**TASK REQUIREMENTS**:
Within the entries below, find every line that has the string "xcount", then copy it.

**MATERIAL PROVIDED**:
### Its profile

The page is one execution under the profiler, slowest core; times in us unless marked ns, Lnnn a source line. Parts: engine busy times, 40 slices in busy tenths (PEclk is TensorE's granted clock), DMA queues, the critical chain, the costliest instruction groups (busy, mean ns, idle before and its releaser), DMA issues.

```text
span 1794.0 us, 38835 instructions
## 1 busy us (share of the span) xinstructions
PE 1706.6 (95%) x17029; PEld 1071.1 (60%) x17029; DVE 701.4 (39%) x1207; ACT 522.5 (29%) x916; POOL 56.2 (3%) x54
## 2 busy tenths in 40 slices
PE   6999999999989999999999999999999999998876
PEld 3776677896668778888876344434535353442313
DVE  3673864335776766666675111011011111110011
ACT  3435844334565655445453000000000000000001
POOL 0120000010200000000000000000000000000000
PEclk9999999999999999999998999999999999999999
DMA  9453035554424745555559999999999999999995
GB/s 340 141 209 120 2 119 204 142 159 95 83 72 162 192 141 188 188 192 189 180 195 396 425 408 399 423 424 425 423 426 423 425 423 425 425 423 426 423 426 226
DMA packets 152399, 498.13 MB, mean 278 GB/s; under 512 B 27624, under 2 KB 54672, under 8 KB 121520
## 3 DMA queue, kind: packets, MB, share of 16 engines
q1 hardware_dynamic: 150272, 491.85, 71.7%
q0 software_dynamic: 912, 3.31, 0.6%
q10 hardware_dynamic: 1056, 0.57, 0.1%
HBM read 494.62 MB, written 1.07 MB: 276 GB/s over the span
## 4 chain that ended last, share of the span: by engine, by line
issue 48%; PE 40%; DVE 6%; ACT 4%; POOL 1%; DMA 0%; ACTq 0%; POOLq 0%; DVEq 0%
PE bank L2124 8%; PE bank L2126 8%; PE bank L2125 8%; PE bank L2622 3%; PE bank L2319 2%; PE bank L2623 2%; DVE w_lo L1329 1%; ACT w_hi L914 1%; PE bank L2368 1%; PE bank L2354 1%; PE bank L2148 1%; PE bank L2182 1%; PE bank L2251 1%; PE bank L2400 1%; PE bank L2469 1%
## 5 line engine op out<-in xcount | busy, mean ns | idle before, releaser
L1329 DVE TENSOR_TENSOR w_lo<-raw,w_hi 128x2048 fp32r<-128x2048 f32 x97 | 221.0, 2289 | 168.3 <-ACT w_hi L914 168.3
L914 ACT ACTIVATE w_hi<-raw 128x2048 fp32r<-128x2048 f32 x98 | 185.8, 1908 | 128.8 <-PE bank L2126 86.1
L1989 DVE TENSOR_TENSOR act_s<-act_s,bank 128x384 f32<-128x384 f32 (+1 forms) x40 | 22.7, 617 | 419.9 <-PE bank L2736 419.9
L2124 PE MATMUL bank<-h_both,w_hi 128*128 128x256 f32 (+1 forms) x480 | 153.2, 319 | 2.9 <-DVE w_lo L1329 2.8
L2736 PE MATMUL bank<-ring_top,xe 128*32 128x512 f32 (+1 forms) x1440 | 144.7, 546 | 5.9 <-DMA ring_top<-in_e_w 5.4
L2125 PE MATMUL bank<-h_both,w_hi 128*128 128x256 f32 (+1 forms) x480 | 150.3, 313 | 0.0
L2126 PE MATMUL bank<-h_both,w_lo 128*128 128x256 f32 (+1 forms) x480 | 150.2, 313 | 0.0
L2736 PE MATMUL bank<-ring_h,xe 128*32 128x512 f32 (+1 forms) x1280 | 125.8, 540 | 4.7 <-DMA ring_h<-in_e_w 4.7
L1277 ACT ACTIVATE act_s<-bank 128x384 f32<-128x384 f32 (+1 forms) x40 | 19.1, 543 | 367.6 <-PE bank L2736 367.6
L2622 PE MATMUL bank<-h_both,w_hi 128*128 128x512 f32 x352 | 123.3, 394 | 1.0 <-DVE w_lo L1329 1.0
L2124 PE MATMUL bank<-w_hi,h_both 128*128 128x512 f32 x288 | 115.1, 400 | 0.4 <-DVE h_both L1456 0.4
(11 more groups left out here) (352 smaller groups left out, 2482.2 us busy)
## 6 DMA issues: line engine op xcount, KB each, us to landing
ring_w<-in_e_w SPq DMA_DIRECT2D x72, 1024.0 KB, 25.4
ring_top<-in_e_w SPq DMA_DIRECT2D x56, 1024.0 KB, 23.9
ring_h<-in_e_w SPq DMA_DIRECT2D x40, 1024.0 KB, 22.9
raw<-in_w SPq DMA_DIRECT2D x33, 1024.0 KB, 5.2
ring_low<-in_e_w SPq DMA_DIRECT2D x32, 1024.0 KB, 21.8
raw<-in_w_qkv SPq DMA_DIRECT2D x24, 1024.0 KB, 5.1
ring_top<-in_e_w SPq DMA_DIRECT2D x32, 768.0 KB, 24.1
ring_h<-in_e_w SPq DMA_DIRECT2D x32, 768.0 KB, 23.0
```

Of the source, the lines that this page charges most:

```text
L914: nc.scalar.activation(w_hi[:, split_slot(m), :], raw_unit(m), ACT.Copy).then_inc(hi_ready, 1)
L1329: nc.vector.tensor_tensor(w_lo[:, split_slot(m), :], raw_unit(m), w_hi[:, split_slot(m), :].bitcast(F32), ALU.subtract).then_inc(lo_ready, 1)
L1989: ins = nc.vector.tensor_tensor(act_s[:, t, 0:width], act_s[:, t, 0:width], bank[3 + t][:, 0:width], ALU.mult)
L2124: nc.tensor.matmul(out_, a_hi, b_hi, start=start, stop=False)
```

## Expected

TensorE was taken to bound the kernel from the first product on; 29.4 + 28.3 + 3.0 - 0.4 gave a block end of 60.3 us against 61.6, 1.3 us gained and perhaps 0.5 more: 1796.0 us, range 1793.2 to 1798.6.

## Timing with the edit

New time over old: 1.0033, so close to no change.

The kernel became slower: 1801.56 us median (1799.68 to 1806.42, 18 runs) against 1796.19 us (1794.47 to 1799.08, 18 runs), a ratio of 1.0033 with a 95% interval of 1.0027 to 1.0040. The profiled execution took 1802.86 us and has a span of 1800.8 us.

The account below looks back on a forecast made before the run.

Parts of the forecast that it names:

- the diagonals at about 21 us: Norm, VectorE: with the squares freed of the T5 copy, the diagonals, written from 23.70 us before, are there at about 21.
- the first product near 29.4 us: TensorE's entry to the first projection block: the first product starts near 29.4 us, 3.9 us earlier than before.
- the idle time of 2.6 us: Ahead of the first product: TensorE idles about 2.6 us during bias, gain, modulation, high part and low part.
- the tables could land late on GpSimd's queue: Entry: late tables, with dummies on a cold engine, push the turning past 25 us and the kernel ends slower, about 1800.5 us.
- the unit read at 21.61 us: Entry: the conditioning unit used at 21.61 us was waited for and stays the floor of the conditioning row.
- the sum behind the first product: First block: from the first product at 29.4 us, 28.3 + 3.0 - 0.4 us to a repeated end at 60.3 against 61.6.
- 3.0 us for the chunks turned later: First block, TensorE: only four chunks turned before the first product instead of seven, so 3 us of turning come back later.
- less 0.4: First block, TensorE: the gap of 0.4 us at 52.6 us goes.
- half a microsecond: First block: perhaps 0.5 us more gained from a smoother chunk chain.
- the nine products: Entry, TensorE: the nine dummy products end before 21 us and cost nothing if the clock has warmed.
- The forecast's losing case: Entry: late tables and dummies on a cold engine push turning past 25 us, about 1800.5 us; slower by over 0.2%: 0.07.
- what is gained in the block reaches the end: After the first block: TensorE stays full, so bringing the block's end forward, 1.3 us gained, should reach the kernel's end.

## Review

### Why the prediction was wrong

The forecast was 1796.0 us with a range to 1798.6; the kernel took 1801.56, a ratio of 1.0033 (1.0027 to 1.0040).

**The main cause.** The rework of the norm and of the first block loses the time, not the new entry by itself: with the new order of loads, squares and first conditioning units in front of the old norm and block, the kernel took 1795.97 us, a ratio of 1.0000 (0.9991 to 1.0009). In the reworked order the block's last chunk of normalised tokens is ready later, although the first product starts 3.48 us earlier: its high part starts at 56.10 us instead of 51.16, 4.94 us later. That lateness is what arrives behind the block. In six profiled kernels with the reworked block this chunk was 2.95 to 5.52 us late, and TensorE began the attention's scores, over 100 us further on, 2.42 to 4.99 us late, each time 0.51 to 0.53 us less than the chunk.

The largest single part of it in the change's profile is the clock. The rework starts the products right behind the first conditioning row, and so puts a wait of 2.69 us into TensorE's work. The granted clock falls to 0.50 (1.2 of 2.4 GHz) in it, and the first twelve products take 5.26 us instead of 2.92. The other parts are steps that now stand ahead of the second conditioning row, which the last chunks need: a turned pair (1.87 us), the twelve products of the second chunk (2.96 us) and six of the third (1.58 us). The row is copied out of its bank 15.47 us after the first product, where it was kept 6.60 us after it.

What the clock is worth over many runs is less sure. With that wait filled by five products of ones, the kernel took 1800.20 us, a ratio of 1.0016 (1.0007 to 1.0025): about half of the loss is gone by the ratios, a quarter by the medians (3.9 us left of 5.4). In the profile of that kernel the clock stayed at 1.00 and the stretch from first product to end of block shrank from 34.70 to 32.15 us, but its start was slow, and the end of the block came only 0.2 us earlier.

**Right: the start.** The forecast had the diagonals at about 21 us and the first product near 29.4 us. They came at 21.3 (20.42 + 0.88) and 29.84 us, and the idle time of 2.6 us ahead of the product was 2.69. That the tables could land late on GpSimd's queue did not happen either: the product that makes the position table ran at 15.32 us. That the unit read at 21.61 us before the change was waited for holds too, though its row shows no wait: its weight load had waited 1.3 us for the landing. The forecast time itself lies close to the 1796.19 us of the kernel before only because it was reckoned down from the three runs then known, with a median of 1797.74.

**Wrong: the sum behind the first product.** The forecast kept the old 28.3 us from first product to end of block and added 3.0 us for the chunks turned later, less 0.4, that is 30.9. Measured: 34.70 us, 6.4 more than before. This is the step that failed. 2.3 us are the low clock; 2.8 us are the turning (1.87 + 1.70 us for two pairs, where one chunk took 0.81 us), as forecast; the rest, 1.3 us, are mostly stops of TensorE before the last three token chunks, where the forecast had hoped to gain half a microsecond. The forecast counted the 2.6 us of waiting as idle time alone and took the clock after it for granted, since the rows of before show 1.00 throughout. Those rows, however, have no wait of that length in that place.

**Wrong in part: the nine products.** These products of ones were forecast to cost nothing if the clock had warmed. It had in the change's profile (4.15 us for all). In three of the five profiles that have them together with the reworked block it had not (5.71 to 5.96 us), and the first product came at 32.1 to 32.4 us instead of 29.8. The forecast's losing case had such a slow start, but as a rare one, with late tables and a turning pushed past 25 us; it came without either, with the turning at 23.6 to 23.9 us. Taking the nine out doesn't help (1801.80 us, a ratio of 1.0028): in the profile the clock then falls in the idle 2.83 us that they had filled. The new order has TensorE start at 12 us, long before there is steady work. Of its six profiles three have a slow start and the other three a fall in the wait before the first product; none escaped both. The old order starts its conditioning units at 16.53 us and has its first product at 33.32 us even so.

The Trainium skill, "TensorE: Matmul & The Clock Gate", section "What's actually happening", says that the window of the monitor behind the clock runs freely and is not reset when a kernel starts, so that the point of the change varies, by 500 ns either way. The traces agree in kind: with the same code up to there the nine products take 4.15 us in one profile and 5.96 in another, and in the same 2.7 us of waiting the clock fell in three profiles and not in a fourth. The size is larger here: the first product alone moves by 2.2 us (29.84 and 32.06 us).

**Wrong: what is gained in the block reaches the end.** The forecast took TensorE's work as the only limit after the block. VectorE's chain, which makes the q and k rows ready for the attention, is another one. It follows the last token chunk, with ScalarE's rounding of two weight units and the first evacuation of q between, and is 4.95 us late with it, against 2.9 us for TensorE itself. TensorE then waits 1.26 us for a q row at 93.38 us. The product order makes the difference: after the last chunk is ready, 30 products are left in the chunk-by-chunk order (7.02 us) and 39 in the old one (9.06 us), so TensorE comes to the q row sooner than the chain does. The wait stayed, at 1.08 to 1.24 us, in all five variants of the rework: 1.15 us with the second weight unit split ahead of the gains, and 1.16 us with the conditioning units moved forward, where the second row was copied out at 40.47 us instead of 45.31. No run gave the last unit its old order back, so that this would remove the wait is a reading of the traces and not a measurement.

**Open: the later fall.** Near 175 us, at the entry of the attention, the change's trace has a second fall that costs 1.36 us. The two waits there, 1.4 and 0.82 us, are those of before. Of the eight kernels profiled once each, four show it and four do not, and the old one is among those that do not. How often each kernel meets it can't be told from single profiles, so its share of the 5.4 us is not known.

--

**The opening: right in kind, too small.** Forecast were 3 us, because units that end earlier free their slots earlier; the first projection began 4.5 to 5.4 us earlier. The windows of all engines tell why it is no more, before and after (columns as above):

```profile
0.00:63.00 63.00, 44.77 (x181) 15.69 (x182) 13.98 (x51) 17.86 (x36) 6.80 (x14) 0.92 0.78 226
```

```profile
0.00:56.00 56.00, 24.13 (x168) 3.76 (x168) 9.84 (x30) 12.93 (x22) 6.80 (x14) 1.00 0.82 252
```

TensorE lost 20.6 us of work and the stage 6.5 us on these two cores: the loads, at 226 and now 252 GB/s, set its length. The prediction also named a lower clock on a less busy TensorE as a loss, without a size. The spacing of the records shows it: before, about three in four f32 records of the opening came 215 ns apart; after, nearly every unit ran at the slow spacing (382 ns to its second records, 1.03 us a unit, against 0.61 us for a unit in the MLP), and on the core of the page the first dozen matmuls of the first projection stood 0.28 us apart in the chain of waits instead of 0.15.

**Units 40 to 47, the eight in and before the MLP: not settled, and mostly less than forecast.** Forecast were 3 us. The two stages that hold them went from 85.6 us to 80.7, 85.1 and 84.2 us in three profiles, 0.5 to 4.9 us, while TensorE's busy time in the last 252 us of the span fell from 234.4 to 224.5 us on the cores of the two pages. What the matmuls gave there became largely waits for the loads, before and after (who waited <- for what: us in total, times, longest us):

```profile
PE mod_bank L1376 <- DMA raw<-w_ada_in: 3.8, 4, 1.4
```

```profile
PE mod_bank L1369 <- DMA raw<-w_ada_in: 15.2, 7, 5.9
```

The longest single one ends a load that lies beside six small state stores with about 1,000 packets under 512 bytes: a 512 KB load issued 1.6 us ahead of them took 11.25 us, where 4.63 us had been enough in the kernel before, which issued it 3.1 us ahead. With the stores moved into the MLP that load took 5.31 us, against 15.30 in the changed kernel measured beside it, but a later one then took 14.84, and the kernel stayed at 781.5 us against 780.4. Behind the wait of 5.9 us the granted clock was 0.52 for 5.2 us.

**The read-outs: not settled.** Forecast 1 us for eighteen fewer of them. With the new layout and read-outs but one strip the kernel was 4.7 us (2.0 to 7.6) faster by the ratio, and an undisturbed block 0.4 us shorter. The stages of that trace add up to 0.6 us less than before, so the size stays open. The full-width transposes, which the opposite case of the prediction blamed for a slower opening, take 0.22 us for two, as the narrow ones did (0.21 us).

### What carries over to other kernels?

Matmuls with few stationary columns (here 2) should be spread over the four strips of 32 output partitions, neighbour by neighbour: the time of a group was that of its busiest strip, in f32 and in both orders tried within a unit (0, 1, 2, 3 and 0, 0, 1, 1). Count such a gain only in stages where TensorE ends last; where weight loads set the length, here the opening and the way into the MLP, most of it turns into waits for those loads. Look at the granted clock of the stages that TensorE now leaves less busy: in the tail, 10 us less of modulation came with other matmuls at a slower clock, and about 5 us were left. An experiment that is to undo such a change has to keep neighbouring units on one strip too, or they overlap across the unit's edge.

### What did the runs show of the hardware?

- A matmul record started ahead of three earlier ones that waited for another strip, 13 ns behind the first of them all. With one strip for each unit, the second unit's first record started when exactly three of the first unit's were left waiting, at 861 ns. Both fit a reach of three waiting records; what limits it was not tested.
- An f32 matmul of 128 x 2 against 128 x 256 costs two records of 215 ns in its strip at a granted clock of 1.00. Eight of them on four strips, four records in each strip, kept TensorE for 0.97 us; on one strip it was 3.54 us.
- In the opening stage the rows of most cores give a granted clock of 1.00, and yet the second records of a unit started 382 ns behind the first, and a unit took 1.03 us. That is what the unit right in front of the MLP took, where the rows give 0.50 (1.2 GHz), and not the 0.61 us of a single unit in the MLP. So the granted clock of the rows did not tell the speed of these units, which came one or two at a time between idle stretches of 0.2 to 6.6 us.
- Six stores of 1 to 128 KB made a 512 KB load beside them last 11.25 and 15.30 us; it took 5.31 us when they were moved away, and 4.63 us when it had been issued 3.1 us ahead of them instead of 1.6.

**SOLUTION**:
## 5 line engine op out<-in xcount | busy, mean ns | idle before, releaser
## 6 DMA issues: line engine op xcount, KB each, us to landing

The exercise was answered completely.